Saved entries:
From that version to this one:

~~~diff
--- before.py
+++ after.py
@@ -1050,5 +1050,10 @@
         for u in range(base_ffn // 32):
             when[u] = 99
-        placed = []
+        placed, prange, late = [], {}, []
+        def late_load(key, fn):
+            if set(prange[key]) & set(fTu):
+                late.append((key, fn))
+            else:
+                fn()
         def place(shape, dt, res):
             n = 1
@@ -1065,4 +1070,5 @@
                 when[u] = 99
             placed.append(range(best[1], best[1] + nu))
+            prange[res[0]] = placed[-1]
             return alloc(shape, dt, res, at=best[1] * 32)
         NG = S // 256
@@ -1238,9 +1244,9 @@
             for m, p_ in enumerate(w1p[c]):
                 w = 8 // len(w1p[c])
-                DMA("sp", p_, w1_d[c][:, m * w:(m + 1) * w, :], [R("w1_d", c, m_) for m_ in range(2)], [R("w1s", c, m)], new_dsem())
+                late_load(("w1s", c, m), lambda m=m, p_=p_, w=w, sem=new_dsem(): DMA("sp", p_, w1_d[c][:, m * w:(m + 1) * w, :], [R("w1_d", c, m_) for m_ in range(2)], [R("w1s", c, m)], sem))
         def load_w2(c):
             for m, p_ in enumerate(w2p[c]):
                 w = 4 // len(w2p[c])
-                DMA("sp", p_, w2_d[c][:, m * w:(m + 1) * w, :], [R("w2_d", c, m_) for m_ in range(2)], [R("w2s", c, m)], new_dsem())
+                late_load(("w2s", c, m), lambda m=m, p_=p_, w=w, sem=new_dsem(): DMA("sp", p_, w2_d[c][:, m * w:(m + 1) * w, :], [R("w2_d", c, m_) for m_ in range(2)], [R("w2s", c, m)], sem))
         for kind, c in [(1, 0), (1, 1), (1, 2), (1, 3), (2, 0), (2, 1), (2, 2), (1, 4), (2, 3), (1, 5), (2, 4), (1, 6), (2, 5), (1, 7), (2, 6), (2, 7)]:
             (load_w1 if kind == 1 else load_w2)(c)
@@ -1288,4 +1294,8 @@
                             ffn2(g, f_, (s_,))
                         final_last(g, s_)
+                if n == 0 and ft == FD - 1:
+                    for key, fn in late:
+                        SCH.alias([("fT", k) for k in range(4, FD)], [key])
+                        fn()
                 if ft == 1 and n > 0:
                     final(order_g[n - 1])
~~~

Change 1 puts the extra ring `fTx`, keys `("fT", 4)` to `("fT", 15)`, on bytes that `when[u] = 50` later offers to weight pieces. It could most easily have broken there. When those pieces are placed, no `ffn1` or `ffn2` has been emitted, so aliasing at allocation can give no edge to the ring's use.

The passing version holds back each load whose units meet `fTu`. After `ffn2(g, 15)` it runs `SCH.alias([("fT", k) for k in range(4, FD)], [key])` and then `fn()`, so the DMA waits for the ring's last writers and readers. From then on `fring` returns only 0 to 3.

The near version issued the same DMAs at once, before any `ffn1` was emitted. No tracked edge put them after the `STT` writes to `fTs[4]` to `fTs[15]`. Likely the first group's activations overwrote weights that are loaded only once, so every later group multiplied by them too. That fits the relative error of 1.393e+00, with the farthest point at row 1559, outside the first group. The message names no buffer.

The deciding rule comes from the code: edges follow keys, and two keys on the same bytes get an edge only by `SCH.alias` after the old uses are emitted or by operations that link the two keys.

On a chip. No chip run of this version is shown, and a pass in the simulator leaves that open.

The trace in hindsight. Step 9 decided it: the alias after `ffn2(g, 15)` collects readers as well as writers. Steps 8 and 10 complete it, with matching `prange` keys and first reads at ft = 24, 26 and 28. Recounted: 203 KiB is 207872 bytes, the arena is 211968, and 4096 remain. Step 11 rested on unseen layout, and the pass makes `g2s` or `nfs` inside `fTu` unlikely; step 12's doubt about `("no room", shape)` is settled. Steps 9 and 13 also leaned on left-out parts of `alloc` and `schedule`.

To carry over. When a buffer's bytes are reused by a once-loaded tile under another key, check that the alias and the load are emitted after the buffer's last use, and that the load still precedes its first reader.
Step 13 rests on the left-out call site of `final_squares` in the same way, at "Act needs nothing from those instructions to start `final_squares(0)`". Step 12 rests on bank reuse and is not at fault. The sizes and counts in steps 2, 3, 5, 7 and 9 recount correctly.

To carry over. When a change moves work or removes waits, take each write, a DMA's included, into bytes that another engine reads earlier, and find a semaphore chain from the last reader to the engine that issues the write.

**Requirement**: Report every line of the records that contains the word "lambda".

**Exercise output**:
+                late_load(("w1s", c, m), lambda m=m, p_=p_, w=w, sem=new_dsem(): DMA("sp", p_, w1_d[c][:, m * w:(m + 1) * w, :], [R("w1_d", c, m_) for m_ in range(2)], [R("w1s", c, m)], sem))
+                late_load(("w2s", c, m), lambda m=m, p_=p_, w=w, sem=new_dsem(): DMA("sp", p_, w2_d[c][:, m * w:(m + 1) * w, :], [R("w2_d", c, m_) for m_ in range(2)], [R("w2s", c, m)], sem))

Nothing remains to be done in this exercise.